DATA FOR PROCESSING:

Content starts

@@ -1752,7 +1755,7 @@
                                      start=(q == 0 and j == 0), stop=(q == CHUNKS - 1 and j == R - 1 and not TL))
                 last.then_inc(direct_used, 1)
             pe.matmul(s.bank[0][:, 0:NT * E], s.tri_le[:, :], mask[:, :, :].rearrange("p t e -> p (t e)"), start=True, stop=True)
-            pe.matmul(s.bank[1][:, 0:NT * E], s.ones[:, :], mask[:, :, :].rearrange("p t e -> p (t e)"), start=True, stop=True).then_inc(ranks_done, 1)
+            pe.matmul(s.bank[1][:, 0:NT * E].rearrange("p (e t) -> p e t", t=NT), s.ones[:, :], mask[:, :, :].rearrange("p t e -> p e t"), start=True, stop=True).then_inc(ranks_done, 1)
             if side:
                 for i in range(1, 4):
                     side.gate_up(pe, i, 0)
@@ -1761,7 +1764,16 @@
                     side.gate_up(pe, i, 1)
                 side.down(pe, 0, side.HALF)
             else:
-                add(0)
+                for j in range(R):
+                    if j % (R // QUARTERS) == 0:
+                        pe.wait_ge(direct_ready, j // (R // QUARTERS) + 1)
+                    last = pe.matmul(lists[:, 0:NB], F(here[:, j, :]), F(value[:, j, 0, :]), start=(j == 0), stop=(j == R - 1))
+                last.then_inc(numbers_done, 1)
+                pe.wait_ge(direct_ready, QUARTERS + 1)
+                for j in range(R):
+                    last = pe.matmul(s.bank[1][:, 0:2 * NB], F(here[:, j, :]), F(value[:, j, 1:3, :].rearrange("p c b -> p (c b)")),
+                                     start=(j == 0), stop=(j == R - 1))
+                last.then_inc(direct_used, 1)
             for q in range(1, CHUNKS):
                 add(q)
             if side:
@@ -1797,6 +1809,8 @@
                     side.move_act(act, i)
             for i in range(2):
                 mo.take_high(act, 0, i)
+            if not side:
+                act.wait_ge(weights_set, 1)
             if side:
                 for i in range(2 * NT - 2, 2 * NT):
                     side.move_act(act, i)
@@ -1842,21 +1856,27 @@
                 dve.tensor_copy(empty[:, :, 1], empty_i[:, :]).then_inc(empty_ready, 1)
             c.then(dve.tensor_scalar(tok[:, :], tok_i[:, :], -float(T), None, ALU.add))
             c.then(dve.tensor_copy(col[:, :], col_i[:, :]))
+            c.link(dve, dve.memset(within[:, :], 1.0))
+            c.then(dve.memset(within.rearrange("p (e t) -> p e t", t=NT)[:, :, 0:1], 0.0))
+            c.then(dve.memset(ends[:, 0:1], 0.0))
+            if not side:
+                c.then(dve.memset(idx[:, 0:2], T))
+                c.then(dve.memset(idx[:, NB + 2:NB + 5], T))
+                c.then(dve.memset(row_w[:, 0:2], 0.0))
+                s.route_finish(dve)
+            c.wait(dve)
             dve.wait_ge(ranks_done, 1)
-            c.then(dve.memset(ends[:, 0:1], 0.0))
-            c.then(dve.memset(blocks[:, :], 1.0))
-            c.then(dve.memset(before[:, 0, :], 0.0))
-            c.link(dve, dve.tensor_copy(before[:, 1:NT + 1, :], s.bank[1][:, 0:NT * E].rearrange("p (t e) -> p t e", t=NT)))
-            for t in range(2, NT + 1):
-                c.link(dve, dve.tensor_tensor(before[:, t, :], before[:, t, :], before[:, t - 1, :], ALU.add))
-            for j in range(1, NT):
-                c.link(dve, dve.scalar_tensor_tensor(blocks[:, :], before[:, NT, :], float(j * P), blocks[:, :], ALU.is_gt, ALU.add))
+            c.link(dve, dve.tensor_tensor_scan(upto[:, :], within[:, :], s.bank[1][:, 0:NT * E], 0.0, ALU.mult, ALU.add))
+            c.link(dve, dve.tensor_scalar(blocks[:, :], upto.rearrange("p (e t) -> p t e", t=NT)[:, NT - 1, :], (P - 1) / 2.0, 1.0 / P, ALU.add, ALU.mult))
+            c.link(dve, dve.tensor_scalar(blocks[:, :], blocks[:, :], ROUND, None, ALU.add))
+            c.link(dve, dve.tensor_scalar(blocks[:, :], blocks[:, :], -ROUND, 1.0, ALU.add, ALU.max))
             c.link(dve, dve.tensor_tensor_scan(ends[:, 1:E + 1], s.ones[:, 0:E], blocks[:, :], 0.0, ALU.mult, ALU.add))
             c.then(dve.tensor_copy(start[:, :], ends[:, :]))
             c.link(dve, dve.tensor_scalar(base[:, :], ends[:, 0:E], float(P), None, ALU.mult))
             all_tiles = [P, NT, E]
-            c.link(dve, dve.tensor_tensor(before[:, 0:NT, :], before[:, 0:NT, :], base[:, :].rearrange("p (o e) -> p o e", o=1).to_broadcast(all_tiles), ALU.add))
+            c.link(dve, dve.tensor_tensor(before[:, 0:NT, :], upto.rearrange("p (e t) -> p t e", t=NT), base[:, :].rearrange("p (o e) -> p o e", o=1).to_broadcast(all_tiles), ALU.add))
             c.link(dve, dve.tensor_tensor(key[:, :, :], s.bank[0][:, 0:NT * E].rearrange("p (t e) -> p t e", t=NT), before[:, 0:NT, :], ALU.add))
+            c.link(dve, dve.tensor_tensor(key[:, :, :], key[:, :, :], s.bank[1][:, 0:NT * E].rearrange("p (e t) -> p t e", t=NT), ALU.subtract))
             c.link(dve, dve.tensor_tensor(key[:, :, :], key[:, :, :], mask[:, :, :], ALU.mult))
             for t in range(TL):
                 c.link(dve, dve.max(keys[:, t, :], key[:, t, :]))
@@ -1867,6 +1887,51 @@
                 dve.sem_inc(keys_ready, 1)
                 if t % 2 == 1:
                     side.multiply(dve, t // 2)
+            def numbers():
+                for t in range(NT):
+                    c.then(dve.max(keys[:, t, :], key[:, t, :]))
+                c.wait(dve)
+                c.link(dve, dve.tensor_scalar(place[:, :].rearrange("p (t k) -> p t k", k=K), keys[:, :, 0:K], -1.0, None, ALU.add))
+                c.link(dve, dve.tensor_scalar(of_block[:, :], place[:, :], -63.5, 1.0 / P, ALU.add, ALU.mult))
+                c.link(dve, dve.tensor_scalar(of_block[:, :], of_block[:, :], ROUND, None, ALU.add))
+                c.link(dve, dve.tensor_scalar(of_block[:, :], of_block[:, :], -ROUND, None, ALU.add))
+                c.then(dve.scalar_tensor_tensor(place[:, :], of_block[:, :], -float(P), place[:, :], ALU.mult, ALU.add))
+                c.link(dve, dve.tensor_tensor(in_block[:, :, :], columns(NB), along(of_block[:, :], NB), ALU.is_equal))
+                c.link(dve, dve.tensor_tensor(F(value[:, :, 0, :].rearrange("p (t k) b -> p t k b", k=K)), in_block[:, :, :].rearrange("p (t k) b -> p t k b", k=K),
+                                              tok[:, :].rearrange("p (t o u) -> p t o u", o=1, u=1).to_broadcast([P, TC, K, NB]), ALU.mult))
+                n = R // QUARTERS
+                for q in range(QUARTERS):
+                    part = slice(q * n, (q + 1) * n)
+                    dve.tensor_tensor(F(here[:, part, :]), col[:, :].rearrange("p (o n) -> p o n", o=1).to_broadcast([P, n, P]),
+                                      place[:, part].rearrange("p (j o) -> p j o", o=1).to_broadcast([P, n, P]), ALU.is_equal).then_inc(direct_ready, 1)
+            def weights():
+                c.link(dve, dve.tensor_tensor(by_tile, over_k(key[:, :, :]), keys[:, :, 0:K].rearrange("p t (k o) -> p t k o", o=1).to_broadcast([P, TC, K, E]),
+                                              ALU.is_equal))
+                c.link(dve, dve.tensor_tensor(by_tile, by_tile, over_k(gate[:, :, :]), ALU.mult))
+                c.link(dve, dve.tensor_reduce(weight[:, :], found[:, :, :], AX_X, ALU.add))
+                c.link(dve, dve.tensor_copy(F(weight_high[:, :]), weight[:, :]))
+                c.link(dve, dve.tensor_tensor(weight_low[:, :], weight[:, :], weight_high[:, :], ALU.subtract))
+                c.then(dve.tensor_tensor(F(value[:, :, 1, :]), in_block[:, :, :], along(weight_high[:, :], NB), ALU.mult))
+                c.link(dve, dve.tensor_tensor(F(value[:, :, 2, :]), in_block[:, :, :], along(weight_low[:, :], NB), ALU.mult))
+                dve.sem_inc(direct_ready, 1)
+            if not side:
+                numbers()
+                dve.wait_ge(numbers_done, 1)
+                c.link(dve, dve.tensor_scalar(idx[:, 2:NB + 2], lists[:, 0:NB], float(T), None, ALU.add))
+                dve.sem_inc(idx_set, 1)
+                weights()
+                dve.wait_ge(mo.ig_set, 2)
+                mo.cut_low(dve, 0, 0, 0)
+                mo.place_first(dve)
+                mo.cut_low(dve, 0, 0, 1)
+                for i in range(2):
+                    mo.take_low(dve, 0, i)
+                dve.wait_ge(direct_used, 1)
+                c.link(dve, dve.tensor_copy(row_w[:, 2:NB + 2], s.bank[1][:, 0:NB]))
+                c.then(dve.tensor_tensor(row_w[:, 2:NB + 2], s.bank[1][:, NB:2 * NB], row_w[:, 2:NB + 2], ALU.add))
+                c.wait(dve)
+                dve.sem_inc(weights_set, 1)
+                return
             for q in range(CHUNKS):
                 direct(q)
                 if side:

Content ends

TASK TO COMPLETE: The answer must consist of the lines from the one with "2:NB + 2], ALU.add))" through the final line of the entries above, exactly as they are, and nothing else.

RESULT FOR THIS EXERCISE:
+                c.then(dve.tensor_tensor(row_w[:, 2:NB + 2], s.bank[1][:, NB:2 * NB], row_w[:, 2:NB + 2], ALU.add))
+                c.wait(dve)
+                dve.sem_inc(weights_set, 1)
+                return
             for q in range(CHUNKS):
                 direct(q)
                 if side:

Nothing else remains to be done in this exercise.